▸ **The problem**:
In the records below, find the line that contains "W) + ba.astype(jnp.float32))" and the line that contains "o = jnp.einsum('bhij,bhjd->bhid', inner, vc)", then retype exactly those two lines and every line between them.

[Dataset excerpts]
+ + + +

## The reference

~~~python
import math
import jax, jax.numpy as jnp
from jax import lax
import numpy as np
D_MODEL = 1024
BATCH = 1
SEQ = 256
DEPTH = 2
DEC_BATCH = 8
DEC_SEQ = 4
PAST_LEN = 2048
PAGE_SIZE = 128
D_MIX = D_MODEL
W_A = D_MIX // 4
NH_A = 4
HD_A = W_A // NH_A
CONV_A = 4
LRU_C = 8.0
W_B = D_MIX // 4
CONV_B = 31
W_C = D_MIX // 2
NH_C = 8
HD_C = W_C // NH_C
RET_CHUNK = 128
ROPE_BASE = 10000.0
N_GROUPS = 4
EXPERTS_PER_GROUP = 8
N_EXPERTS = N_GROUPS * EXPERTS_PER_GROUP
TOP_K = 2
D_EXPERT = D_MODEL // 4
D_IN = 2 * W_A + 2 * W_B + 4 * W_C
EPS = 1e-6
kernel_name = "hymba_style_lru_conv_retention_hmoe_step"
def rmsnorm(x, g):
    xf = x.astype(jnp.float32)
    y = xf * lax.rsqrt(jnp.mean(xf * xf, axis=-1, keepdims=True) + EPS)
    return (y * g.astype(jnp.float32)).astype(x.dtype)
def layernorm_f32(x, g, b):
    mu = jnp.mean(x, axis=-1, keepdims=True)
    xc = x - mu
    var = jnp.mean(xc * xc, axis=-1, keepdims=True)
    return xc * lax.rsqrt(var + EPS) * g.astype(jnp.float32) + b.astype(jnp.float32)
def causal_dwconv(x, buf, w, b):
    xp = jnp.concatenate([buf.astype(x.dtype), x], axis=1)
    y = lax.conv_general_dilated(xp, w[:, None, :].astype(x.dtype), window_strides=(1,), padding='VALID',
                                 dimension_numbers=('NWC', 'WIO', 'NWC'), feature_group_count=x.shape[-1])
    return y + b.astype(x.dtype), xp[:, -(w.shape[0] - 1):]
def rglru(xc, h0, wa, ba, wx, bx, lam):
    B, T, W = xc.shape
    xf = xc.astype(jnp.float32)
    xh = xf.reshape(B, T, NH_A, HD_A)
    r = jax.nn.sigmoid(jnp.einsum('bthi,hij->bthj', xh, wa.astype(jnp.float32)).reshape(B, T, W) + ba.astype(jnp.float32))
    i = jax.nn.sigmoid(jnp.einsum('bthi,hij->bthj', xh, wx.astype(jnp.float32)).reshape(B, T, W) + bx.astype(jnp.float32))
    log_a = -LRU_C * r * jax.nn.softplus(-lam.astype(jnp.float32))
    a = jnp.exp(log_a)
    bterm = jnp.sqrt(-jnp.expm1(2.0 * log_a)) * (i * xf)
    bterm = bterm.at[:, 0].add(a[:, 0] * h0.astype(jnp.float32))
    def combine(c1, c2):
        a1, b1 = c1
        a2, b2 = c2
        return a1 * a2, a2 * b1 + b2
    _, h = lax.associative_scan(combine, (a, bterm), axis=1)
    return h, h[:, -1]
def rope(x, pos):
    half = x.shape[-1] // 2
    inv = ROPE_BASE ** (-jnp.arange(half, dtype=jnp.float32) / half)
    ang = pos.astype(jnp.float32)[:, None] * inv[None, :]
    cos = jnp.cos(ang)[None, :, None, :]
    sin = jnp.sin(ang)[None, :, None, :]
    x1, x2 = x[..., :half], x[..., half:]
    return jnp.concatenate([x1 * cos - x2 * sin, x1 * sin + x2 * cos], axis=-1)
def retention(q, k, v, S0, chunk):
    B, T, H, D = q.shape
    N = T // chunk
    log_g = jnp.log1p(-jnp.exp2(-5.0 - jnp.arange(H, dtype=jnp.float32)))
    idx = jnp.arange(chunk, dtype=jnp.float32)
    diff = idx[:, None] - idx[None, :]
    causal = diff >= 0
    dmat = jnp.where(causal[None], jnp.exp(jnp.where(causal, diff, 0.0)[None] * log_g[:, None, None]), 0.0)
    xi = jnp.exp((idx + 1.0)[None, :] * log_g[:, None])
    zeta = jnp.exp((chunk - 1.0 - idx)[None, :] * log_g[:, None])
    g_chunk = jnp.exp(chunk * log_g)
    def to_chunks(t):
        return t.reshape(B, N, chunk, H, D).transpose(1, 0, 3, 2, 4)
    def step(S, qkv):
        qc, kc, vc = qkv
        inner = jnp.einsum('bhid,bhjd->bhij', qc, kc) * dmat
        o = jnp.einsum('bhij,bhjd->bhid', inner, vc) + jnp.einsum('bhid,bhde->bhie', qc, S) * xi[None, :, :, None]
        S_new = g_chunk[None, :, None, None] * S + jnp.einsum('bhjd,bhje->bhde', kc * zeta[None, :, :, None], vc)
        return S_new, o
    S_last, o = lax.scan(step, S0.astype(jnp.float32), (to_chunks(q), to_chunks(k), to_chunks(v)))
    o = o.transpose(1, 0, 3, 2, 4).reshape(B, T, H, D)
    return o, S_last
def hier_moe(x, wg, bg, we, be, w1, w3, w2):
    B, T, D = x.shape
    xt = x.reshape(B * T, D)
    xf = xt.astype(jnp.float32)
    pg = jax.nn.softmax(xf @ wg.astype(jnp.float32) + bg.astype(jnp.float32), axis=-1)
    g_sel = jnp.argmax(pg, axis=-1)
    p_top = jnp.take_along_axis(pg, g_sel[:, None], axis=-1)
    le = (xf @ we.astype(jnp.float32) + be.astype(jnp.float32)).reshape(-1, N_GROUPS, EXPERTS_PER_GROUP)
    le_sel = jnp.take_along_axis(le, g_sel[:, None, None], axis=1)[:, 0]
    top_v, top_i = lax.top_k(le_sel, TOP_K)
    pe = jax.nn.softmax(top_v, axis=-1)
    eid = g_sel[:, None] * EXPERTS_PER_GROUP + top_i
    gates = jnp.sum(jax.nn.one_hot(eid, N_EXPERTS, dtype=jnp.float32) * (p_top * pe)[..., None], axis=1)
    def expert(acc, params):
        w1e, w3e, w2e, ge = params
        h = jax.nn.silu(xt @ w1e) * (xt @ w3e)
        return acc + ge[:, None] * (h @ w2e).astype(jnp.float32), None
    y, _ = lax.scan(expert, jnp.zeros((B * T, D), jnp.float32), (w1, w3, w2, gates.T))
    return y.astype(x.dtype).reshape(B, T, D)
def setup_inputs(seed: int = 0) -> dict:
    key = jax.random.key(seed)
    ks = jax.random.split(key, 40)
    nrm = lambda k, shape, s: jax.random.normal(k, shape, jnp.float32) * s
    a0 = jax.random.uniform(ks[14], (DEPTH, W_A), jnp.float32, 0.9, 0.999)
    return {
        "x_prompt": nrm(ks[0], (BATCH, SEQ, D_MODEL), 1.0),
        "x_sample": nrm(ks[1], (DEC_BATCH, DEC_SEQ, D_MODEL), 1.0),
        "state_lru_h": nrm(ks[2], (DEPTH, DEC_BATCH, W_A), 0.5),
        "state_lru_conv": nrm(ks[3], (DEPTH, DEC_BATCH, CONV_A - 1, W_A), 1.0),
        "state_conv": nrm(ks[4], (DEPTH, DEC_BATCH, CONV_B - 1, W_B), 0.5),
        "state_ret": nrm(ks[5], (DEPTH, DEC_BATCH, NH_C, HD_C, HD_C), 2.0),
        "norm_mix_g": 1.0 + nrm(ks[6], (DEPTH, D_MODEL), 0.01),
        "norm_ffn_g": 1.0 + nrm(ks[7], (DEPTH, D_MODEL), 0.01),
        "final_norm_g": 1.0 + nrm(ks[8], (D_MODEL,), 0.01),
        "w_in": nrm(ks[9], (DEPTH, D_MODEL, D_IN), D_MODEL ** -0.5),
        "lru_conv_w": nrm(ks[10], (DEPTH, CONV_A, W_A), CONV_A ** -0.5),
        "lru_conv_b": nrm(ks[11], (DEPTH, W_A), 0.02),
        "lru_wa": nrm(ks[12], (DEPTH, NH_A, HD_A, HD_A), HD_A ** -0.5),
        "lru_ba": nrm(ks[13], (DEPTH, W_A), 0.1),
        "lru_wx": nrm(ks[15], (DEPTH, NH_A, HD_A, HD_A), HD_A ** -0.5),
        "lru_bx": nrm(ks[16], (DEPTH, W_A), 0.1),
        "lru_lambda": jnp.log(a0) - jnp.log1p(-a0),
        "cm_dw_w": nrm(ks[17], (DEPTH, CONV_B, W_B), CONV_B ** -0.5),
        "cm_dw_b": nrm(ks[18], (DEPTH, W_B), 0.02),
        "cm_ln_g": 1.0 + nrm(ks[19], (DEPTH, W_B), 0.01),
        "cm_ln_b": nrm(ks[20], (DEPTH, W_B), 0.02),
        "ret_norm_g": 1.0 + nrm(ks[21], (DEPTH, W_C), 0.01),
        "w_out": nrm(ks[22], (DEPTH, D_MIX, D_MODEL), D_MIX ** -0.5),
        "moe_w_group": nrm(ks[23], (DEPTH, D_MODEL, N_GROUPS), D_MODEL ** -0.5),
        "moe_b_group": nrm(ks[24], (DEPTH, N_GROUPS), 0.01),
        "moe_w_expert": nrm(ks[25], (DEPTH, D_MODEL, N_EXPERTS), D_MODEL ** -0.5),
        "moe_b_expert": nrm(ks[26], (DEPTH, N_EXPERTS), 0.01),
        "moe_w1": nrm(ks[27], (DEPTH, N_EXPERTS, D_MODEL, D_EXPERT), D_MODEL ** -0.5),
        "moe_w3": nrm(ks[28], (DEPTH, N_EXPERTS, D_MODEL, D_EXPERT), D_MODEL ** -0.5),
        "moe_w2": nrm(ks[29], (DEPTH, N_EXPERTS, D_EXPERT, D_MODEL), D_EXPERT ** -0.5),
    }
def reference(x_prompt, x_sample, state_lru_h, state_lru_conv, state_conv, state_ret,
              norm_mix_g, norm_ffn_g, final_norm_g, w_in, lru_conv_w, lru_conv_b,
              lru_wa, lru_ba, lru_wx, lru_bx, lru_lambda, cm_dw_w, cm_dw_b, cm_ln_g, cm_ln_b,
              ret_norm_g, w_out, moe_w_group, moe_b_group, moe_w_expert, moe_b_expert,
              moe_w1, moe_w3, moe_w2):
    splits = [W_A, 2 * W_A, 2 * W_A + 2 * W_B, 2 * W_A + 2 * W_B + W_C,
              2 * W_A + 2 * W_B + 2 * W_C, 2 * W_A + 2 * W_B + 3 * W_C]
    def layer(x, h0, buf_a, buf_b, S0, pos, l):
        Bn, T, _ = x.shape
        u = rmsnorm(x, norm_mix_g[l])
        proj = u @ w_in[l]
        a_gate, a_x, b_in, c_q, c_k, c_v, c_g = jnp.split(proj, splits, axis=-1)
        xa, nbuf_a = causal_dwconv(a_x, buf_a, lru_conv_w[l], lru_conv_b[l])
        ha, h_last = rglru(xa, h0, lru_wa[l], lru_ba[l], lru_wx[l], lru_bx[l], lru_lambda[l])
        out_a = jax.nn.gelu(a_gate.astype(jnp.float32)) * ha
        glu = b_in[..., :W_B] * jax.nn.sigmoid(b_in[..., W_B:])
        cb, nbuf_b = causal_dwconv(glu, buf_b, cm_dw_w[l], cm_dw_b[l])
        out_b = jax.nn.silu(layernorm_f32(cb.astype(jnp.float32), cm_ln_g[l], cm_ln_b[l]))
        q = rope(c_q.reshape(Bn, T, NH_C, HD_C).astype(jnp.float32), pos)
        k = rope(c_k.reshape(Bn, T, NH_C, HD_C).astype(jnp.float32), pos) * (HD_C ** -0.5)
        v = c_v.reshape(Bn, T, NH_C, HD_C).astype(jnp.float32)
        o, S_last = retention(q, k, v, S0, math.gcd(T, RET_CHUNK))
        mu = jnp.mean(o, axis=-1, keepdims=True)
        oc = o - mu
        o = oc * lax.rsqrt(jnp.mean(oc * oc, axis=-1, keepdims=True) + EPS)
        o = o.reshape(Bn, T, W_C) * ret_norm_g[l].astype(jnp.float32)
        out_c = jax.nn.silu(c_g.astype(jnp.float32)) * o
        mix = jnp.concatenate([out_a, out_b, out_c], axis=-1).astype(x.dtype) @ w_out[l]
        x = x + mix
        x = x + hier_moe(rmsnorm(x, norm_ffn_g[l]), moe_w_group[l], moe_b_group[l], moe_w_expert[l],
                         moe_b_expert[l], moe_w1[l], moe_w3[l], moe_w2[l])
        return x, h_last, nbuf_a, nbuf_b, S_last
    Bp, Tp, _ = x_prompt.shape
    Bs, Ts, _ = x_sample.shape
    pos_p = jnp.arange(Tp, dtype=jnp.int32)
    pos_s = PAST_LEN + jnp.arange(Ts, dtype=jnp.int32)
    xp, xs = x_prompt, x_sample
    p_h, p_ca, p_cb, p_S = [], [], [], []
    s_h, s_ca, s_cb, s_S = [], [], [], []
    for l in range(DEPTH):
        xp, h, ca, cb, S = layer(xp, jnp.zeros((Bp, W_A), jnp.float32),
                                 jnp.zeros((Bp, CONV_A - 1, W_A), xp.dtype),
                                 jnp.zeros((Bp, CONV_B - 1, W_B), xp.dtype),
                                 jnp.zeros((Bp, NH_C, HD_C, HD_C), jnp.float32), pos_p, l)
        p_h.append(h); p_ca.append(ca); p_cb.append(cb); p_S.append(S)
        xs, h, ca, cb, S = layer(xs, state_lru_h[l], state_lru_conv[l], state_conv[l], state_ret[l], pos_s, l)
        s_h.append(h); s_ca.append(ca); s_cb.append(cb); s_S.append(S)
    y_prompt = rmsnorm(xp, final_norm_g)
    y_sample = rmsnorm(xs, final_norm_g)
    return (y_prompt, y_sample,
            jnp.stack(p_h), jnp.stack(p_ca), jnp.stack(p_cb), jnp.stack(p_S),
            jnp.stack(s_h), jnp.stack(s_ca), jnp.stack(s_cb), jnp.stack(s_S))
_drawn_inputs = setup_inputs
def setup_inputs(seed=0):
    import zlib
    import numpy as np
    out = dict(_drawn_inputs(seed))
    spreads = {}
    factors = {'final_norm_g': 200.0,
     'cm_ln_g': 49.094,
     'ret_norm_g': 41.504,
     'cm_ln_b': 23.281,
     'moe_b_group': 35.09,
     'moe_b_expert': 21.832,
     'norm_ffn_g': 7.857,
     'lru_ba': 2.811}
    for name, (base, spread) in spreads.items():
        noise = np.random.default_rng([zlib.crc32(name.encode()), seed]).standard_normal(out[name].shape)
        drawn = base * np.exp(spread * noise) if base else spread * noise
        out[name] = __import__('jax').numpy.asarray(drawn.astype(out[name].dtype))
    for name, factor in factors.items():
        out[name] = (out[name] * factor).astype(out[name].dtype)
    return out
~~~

+ + + +

▸ **Solution to this problem**:
    r = jax.nn.sigmoid(jnp.einsum('bthi,hij->bthj', xh, wa.astype(jnp.float32)).reshape(B, T, W) + ba.astype(jnp.float32))
    i = jax.nn.sigmoid(jnp.einsum('bthi,hij->bthj', xh, wx.astype(jnp.float32)).reshape(B, T, W) + bx.astype(jnp.float32))
    log_a = -LRU_C * r * jax.nn.softplus(-lam.astype(jnp.float32))
    a = jnp.exp(log_a)
    bterm = jnp.sqrt(-jnp.expm1(2.0 * log_a)) * (i * xf)
    bterm = bterm.at[:, 0].add(a[:, 0] * h0.astype(jnp.float32))
    def combine(c1, c2):
        a1, b1 = c1
        a2, b2 = c2
        return a1 * a2, a2 * b1 + b2
    _, h = lax.associative_scan(combine, (a, bterm), axis=1)
    return h, h[:, -1]
def rope(x, pos):
    half = x.shape[-1] // 2
    inv = ROPE_BASE ** (-jnp.arange(half, dtype=jnp.float32) / half)
    ang = pos.astype(jnp.float32)[:, None] * inv[None, :]
    cos = jnp.cos(ang)[None, :, None, :]
    sin = jnp.sin(ang)[None, :, None, :]
    x1, x2 = x[..., :half], x[..., half:]
    return jnp.concatenate([x1 * cos - x2 * sin, x1 * sin + x2 * cos], axis=-1)
def retention(q, k, v, S0, chunk):
    B, T, H, D = q.shape
    N = T // chunk
    log_g = jnp.log1p(-jnp.exp2(-5.0 - jnp.arange(H, dtype=jnp.float32)))
    idx = jnp.arange(chunk, dtype=jnp.float32)
    diff = idx[:, None] - idx[None, :]
    causal = diff >= 0
    dmat = jnp.where(causal[None], jnp.exp(jnp.where(causal, diff, 0.0)[None] * log_g[:, None, None]), 0.0)
    xi = jnp.exp((idx + 1.0)[None, :] * log_g[:, None])
    zeta = jnp.exp((chunk - 1.0 - idx)[None, :] * log_g[:, None])
    g_chunk = jnp.exp(chunk * log_g)
    def to_chunks(t):
        return t.reshape(B, N, chunk, H, D).transpose(1, 0, 3, 2, 4)
    def step(S, qkv):
        qc, kc, vc = qkv
        inner = jnp.einsum('bhid,bhjd->bhij', qc, kc) * dmat
        o = jnp.einsum('bhij,bhjd->bhid', inner, vc) + jnp.einsum('bhid,bhde->bhie', qc, S) * xi[None, :, :, None]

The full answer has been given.